RECORD EXTRACTS:
--------------------
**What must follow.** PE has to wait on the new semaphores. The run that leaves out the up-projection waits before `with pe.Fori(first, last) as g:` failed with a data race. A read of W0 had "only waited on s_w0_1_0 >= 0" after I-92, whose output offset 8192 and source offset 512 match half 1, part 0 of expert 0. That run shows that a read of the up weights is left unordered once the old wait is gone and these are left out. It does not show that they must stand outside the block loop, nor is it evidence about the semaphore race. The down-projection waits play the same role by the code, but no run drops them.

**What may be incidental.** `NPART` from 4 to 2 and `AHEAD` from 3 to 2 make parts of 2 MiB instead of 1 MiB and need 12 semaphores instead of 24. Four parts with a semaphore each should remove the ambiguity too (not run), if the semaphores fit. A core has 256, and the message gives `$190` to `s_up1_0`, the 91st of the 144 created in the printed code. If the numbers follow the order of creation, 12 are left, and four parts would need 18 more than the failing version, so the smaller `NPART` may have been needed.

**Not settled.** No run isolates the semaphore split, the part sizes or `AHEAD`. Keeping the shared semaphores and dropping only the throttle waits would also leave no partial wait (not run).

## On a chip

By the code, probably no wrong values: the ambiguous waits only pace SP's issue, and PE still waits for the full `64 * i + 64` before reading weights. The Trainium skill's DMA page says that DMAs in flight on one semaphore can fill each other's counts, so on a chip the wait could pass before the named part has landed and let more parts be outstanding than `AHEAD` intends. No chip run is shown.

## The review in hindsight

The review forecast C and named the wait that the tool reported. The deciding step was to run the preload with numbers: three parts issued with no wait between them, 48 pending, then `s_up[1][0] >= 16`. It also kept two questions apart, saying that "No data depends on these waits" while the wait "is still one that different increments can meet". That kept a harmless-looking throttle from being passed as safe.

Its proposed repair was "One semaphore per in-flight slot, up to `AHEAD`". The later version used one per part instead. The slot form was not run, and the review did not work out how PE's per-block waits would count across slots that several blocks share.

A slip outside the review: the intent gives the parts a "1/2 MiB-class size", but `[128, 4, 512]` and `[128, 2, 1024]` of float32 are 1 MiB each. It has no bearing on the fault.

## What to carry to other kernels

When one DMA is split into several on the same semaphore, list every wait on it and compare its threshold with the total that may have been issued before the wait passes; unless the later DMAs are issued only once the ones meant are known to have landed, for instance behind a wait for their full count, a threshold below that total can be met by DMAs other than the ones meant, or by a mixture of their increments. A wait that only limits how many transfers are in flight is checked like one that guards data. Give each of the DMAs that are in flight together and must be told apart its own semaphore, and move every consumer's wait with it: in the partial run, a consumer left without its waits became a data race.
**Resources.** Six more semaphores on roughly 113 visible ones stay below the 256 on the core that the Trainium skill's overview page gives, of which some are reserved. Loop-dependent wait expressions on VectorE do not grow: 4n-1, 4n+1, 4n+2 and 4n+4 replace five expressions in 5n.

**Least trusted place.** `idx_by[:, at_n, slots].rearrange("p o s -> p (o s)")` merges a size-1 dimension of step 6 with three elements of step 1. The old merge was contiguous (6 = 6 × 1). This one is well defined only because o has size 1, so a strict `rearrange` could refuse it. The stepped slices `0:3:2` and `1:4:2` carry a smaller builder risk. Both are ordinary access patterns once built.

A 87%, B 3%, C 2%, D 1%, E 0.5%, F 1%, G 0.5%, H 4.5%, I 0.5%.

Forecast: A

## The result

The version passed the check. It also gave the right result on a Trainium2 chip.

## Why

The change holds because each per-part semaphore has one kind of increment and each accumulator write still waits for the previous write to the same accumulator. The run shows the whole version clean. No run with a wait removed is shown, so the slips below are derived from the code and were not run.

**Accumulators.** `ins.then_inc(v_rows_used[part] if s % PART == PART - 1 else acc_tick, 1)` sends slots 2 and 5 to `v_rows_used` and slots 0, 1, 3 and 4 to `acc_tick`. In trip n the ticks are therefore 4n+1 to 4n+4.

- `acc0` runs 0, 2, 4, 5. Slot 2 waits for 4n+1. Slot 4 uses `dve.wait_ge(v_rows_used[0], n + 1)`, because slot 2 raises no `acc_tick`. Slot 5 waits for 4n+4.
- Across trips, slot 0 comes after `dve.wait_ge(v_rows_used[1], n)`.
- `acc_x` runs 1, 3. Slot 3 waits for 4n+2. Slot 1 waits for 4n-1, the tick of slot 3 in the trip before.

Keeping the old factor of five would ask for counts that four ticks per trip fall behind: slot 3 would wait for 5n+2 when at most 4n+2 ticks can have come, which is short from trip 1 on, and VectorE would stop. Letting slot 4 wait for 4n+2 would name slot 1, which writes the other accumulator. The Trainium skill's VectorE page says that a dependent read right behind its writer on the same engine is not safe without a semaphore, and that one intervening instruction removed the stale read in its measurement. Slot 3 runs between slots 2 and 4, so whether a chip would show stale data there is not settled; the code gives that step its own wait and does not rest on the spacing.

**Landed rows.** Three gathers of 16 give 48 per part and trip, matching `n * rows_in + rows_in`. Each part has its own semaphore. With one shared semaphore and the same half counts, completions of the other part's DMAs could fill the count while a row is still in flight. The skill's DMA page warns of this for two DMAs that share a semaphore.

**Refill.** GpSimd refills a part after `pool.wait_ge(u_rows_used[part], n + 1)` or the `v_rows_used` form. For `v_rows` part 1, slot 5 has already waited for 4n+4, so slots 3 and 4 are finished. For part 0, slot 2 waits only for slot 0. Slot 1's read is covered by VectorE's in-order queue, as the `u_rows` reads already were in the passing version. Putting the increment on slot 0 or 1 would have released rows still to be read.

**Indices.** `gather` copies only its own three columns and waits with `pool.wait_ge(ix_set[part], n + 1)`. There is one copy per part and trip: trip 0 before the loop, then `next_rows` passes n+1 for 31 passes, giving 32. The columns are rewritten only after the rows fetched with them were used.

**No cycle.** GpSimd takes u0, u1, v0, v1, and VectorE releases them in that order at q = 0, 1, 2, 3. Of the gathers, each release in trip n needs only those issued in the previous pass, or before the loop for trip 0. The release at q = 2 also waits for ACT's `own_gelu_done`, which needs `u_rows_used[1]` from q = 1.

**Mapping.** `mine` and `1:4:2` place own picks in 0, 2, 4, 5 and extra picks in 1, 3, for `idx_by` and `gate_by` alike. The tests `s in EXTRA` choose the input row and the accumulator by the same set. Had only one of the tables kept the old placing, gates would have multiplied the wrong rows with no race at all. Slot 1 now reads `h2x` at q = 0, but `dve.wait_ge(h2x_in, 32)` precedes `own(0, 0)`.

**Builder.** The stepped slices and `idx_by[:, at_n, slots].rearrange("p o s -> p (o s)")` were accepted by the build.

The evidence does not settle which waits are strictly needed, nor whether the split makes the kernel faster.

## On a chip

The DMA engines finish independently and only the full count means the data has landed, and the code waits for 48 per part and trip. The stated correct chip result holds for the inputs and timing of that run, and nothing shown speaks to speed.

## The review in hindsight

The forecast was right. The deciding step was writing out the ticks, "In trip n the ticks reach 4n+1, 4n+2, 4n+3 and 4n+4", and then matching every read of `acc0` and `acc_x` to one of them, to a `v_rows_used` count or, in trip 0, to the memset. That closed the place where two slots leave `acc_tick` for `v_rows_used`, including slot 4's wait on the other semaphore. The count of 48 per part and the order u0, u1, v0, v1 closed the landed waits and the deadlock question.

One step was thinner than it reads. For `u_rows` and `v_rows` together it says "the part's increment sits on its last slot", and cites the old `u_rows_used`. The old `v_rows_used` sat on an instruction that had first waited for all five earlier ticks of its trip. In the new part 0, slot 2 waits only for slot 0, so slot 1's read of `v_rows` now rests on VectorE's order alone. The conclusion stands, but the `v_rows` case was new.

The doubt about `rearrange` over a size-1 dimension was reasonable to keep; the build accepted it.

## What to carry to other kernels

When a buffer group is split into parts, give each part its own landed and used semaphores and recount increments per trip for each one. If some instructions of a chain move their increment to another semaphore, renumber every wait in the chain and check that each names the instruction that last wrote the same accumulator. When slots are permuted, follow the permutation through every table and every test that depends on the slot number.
--------------------
WHAT TO WORK ON:
If a line in the material above contains the word "been", copy it.

RESULT FOR THIS TASK:
**What may be incidental.** `NPART` from 4 to 2 and `AHEAD` from 3 to 2 make parts of 2 MiB instead of 1 MiB and need 12 semaphores instead of 24. Four parts with a semaphore each should remove the ambiguity too (not run), if the semaphores fit. A core has 256, and the message gives `$190` to `s_up1_0`, the 91st of the 144 created in the printed code. If the numbers follow the order of creation, 12 are left, and four parts would need 18 more than the failing version, so the smaller `NPART` may have been needed.
When one DMA is split into several on the same semaphore, list every wait on it and compare its threshold with the total that may have been issued before the wait passes; unless the later DMAs are issued only once the ones meant are known to have landed, for instance behind a wait for their full count, a threshold below that total can be met by DMAs other than the ones meant, or by a mixture of their increments. A wait that only limits how many transfers are in flight is checked like one that guards data. Give each of the DMAs that are in flight together and must be told apart its own semaphore, and move every consumer's wait with it: in the partial run, a consumer left without its waits became a data race.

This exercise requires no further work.